» **Work instruction**
The required output is the exact run of lines below that opens at the line with "The forecast was" and closes at the line with "KB pieces alone.".

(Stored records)
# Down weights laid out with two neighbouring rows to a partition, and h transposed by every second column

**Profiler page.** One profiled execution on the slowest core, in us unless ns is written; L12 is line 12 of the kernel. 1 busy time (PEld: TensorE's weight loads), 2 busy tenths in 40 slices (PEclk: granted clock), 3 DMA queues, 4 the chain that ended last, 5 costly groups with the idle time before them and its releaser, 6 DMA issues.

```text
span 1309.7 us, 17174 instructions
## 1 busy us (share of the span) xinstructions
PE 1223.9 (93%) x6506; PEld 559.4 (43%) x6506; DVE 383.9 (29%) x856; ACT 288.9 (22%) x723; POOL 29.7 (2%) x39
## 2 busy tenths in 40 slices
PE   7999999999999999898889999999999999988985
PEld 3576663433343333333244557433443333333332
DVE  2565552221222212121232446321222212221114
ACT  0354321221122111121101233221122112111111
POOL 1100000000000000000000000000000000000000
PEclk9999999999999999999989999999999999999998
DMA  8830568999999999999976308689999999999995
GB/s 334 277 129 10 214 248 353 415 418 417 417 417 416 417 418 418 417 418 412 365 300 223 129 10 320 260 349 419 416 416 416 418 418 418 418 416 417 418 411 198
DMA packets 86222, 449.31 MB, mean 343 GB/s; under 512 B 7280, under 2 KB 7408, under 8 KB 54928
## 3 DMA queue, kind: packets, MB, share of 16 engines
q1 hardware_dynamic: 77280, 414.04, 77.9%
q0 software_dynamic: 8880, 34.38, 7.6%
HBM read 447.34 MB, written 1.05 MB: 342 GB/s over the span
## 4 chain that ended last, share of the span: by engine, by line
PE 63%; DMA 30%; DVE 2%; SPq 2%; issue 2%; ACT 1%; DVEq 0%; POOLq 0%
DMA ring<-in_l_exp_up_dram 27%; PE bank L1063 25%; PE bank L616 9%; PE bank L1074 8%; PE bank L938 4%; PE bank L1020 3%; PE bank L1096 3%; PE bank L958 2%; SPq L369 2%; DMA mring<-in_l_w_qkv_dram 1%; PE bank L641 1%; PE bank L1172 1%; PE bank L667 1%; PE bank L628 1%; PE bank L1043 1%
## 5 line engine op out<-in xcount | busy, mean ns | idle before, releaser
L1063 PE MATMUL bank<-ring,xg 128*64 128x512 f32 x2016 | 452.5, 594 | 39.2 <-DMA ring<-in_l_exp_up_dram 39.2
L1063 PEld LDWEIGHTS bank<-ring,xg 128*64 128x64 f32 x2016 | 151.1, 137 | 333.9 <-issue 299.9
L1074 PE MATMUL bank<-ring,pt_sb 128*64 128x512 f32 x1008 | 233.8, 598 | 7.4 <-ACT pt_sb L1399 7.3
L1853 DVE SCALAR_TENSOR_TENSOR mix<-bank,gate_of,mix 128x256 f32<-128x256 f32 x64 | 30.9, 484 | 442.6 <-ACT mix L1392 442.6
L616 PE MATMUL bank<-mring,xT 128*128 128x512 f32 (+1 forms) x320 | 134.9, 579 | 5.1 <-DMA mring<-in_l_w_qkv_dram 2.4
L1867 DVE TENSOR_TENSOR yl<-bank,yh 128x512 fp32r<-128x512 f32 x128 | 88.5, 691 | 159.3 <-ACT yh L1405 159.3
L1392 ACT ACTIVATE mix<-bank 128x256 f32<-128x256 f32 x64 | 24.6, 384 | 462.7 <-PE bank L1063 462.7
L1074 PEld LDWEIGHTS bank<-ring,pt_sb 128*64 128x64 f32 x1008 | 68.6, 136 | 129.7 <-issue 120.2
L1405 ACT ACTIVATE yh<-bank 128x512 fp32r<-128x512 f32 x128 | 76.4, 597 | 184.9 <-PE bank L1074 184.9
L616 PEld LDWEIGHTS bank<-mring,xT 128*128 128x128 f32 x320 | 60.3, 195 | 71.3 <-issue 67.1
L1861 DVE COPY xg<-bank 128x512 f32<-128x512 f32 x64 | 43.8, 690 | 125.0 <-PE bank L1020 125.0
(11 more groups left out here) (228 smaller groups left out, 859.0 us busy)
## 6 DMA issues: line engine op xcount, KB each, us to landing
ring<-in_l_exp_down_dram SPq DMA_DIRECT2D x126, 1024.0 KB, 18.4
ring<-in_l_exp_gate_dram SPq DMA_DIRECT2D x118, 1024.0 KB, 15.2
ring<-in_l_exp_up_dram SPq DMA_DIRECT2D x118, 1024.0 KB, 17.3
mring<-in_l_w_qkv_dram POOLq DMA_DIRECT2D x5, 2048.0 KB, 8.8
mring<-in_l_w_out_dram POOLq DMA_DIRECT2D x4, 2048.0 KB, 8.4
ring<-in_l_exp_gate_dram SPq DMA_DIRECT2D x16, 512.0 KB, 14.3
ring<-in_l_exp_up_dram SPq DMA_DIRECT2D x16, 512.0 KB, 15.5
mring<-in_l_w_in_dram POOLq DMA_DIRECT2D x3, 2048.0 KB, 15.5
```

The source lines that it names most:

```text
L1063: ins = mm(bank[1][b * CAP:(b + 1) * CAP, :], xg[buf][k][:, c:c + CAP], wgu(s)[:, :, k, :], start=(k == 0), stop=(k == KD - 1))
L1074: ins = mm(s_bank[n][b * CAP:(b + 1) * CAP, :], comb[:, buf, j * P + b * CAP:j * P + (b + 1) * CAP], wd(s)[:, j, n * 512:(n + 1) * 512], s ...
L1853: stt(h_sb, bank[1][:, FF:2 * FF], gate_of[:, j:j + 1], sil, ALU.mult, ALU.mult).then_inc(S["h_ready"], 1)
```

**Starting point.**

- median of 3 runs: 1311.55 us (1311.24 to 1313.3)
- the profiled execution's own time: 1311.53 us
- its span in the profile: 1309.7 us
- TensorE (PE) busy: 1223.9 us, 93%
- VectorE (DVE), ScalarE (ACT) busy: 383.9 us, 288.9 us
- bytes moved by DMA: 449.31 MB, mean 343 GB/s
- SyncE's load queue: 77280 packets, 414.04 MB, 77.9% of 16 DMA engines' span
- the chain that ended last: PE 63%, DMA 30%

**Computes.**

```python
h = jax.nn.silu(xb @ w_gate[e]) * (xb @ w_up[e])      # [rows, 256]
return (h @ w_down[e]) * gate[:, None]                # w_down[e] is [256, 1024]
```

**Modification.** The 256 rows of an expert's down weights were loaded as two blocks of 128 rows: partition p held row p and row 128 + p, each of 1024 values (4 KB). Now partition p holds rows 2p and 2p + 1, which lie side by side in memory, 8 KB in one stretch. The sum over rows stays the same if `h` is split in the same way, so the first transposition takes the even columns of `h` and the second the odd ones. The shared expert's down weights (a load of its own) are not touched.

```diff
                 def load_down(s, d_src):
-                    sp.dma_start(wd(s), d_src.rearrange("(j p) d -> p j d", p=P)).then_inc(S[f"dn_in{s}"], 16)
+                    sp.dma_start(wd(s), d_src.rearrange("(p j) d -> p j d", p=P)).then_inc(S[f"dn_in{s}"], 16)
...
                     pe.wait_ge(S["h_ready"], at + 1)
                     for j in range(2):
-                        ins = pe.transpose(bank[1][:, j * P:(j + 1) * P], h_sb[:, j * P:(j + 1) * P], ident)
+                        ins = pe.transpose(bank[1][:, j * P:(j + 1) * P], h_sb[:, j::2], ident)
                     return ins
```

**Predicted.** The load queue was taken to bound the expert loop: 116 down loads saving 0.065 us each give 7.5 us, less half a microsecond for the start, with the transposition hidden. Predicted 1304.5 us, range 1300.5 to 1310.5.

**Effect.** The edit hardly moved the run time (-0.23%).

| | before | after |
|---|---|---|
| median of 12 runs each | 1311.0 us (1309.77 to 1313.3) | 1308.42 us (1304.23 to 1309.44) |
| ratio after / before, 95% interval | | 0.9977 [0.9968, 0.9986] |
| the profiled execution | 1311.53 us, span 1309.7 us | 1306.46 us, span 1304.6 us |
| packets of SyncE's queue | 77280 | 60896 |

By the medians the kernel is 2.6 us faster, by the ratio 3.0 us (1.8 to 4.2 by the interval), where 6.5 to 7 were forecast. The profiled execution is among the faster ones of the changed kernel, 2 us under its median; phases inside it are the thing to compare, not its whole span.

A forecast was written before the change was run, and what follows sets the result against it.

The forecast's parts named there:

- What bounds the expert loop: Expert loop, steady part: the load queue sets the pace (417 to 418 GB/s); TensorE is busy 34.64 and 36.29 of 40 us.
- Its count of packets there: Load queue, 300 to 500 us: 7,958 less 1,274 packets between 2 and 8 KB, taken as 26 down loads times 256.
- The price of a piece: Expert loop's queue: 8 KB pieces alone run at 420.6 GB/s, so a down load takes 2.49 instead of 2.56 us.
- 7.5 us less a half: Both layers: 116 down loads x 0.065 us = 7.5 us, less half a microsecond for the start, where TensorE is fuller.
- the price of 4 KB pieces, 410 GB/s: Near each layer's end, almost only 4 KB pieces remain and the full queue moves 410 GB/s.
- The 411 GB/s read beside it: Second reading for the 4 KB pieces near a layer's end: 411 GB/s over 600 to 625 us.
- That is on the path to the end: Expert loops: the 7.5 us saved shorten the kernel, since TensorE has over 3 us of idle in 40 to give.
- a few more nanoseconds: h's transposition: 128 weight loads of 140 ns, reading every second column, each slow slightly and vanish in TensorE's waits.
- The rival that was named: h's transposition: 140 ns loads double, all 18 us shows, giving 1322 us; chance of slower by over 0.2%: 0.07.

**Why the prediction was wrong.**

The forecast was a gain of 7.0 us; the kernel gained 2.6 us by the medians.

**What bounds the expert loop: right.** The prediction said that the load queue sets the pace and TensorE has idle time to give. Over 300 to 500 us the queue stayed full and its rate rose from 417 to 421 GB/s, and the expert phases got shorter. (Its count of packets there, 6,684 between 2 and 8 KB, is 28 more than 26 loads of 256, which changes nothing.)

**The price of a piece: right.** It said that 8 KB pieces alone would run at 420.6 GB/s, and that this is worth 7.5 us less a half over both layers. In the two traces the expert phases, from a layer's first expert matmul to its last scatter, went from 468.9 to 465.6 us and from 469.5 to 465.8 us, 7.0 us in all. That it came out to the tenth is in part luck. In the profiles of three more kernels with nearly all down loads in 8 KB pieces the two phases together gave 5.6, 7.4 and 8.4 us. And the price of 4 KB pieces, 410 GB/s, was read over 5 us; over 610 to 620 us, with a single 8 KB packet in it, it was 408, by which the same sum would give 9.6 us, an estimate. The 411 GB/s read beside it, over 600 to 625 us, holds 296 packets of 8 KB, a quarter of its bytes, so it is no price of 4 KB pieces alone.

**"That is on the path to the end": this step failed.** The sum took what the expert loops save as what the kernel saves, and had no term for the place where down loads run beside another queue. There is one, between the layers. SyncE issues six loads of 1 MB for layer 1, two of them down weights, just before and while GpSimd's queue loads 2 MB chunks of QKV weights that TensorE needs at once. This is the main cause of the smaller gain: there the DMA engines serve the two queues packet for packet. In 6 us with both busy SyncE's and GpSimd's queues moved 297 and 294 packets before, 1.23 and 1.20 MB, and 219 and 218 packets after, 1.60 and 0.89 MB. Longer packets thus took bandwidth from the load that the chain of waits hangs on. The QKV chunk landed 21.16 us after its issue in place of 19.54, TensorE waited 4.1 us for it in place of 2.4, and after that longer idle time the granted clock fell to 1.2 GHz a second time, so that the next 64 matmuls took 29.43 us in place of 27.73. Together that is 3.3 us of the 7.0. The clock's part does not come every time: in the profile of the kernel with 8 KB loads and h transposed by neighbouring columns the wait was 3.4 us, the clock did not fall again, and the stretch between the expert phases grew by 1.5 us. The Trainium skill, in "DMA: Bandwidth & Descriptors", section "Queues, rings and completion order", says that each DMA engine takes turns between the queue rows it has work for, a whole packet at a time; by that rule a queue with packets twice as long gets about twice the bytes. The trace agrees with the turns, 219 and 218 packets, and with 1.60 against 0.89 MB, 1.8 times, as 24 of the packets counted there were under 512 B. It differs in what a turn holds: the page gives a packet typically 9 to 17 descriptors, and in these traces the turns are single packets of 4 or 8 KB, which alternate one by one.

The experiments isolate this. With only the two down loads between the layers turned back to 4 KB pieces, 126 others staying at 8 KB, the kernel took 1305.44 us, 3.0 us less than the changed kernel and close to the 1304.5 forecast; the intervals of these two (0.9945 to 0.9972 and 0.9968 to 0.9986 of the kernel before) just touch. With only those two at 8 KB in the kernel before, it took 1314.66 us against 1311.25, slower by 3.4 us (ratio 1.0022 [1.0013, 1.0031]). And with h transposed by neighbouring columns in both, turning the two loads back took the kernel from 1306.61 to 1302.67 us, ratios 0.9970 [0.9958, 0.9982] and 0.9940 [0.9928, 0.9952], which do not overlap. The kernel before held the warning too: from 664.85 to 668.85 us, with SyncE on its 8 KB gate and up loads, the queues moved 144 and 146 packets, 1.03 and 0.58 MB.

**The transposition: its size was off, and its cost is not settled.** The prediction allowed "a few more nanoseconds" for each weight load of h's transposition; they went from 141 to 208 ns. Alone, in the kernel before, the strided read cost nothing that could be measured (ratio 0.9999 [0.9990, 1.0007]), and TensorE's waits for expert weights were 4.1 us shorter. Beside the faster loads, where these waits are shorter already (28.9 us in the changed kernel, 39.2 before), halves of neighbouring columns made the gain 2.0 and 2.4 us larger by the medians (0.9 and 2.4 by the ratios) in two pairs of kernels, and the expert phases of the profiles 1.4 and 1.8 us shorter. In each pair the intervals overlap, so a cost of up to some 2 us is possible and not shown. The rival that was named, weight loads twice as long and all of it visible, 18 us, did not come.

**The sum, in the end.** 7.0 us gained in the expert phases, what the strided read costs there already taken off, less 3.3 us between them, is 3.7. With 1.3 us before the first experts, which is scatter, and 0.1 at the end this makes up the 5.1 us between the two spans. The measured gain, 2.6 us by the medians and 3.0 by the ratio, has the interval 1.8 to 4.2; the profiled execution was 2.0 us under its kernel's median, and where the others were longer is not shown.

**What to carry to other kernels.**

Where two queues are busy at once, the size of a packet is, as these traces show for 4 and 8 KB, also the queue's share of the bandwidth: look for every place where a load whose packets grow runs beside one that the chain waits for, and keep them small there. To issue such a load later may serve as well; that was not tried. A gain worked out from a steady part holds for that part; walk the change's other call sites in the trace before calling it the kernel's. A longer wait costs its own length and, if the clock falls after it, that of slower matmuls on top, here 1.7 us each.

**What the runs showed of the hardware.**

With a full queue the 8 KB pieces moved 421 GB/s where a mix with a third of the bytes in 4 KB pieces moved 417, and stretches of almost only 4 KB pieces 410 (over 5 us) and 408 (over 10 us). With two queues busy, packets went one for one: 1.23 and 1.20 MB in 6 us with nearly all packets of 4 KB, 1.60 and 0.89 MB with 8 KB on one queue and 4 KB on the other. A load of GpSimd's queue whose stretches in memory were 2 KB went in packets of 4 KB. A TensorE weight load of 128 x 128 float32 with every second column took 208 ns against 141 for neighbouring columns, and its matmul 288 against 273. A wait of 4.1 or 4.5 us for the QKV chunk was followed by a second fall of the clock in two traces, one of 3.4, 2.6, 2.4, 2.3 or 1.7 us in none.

» **Response for this exercise**
The forecast was a gain of 7.0 us; the kernel gained 2.6 us by the medians.

**What bounds the expert loop: right.** The prediction said that the load queue sets the pace and TensorE has idle time to give. Over 300 to 500 us the queue stayed full and its rate rose from 417 to 421 GB/s, and the expert phases got shorter. (Its count of packets there, 6,684 between 2 and 8 KB, is 28 more than 26 loads of 256, which changes nothing.)

**The price of a piece: right.** It said that 8 KB pieces alone would run at 420.6 GB/s, and that this is worth 7.5 us less a half over both layers. In the two traces the expert phases, from a layer's first expert matmul to its last scatter, went from 468.9 to 465.6 us and from 469.5 to 465.8 us, 7.0 us in all. That it came out to the tenth is in part luck. In the profiles of three more kernels with nearly all down loads in 8 KB pieces the two phases together gave 5.6, 7.4 and 8.4 us. And the price of 4 KB pieces, 410 GB/s, was read over 5 us; over 610 to 620 us, with a single 8 KB packet in it, it was 408, by which the same sum would give 9.6 us, an estimate. The 411 GB/s read beside it, over 600 to 625 us, holds 296 packets of 8 KB, a quarter of its bytes, so it is no price of 4 KB pieces alone.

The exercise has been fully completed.